*** Supplied data ***

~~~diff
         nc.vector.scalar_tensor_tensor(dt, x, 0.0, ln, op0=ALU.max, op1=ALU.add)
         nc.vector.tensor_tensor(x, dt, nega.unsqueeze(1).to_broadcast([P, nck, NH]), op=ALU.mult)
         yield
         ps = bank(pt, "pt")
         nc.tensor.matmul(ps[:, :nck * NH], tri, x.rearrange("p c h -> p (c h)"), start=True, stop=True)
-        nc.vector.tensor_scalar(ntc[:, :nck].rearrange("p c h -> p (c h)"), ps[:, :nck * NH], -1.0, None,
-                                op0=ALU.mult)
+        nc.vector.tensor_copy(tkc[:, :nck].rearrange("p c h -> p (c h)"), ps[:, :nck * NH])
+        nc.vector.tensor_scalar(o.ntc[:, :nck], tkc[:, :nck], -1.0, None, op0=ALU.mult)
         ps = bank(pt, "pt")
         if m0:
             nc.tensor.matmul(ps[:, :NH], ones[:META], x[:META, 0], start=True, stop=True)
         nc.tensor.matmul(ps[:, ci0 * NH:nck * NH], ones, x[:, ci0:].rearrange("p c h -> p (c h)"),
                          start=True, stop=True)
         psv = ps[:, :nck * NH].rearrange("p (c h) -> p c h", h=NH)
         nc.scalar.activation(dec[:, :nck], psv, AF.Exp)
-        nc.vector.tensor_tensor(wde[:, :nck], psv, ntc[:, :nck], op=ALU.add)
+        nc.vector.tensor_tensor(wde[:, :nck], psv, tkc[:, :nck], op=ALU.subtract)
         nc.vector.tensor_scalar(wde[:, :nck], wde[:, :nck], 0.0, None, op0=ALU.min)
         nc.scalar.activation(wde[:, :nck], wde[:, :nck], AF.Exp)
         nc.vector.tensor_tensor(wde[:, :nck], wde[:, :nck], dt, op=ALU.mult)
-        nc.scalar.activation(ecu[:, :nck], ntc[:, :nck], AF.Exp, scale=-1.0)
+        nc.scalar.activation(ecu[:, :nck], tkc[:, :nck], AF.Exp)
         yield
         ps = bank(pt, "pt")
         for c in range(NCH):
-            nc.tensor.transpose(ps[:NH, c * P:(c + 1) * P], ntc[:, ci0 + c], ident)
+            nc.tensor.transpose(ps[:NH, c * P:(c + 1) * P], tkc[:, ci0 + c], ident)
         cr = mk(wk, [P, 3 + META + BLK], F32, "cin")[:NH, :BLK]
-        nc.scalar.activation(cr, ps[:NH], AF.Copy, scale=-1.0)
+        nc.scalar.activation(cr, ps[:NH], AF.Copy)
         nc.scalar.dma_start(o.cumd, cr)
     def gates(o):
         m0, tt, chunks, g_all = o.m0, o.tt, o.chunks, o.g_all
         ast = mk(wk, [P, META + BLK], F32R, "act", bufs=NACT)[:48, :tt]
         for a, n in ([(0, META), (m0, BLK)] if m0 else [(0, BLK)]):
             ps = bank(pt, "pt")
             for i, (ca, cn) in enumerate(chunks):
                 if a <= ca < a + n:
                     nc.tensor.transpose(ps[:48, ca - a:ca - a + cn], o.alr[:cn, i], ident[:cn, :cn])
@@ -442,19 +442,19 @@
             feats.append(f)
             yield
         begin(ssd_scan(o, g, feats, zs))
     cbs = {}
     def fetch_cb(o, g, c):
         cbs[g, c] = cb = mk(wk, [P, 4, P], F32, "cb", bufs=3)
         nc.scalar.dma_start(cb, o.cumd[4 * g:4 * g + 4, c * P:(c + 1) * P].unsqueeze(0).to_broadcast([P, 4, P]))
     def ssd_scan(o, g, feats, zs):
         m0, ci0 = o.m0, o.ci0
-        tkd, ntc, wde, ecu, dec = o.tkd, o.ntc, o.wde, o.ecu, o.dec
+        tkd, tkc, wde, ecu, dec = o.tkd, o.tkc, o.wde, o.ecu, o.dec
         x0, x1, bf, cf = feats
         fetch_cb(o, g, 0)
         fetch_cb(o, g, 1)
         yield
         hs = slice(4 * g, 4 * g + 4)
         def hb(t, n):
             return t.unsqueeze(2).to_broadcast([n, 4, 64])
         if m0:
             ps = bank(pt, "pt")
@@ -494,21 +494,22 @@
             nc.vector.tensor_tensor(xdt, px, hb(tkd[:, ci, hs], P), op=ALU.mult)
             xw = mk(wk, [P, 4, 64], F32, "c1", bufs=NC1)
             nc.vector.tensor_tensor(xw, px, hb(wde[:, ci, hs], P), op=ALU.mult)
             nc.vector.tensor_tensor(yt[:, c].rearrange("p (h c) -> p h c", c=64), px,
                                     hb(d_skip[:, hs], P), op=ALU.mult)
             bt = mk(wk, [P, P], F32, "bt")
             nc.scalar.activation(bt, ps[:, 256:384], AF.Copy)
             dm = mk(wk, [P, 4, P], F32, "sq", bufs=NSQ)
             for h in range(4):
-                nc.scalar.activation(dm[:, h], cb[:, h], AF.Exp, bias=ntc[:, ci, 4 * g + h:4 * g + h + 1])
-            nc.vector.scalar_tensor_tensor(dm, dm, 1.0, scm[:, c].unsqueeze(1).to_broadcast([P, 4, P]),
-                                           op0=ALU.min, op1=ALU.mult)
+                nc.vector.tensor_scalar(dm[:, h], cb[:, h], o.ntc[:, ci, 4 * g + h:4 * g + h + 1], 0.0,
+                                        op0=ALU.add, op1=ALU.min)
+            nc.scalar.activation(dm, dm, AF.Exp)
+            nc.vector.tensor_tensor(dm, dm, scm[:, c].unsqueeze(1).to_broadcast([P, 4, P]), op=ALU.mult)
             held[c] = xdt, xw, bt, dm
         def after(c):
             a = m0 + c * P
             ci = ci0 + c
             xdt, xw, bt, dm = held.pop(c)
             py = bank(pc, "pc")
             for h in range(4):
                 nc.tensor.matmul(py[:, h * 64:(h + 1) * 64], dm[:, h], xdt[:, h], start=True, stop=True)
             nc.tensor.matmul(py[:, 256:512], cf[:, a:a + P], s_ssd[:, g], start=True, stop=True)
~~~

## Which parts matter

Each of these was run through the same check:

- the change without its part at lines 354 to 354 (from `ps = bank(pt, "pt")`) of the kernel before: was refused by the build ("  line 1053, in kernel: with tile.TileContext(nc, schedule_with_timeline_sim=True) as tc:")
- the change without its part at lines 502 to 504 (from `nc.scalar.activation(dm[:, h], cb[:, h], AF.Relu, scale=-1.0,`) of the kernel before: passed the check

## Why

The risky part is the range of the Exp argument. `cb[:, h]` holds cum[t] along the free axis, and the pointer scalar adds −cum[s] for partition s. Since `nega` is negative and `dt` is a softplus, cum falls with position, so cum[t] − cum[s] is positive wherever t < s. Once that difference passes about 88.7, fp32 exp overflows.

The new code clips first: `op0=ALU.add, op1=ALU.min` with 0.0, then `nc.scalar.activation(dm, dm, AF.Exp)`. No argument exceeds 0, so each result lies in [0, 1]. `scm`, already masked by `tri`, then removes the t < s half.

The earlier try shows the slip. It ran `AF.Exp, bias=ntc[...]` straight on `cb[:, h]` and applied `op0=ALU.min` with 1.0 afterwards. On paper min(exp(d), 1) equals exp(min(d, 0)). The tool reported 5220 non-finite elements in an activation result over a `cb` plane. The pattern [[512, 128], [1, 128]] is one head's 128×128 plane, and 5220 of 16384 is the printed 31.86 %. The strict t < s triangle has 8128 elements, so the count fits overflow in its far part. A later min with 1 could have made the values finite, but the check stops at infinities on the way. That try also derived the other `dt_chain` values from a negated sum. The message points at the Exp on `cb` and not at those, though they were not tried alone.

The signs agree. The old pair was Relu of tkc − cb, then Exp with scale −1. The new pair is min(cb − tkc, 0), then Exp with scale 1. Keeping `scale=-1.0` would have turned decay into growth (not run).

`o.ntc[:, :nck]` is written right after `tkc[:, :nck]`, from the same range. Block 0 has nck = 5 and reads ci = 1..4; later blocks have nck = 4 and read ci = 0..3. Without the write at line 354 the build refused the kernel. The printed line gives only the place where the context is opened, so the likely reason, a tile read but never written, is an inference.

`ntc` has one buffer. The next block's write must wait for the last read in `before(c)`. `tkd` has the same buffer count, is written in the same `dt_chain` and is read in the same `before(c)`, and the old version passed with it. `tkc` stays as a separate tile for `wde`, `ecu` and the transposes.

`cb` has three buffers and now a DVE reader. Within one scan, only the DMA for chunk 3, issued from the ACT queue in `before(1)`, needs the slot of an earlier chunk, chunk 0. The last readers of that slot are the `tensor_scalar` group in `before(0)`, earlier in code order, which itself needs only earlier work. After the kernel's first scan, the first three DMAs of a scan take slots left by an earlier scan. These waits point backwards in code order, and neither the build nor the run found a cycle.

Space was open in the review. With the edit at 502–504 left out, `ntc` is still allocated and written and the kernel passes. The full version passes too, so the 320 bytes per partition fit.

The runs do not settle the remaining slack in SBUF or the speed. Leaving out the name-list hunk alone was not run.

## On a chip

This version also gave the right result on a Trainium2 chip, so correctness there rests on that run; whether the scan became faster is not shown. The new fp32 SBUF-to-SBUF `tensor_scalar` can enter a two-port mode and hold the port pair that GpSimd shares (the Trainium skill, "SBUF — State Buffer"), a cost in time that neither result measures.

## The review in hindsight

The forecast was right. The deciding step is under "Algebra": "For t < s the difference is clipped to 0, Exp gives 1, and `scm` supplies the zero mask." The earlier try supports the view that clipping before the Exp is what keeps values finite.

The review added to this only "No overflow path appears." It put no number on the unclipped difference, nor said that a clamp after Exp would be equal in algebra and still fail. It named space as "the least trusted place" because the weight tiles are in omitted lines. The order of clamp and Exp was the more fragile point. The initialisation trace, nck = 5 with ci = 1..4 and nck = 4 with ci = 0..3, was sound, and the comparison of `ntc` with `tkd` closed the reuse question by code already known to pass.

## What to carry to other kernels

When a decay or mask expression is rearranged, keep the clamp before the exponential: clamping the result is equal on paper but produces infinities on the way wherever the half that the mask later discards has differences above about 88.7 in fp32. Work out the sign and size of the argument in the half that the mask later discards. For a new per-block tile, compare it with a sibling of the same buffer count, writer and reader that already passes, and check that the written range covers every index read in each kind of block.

*** End of Supplied data ***

# Work required:
Each line holding "already" in the records should be copied out.

# Exercise response:
The new code clips first: `op0=ALU.add, op1=ALU.min` with 0.0, then `nc.scalar.activation(dm, dm, AF.Exp)`. No argument exceeds 0, so each result lies in [0, 1]. `scm`, already masked by `tri`, then removes the t < s half.
The review added to this only "No overflow path appears." It put no number on the unclipped difference, nor said that a clamp after Exp would be equal in algebra and still fail. It named space as "the least trusted place" because the weight tiles are in omitted lines. The order of clamp and Exp was the more fragile point. The initialisation trace, nck = 5 with ci = 1..4 and nck = 4 with ci = 0..3, was sound, and the comparison of `ntc` with `tkd` closed the reuse question by code already known to pass.
When a decay or mask expression is rearranged, keep the clamp before the exponential: clamping the result is equal on paper but produces infinities on the way wherever the half that the mask later discards has differences above about 88.7 in fp32. Work out the sign and size of the argument in the half that the mask later discards. For a new per-block tile, compare it with a sibling of the same buffer count, writer and reader that already passes, and check that the written range covers every index read in each kind of block.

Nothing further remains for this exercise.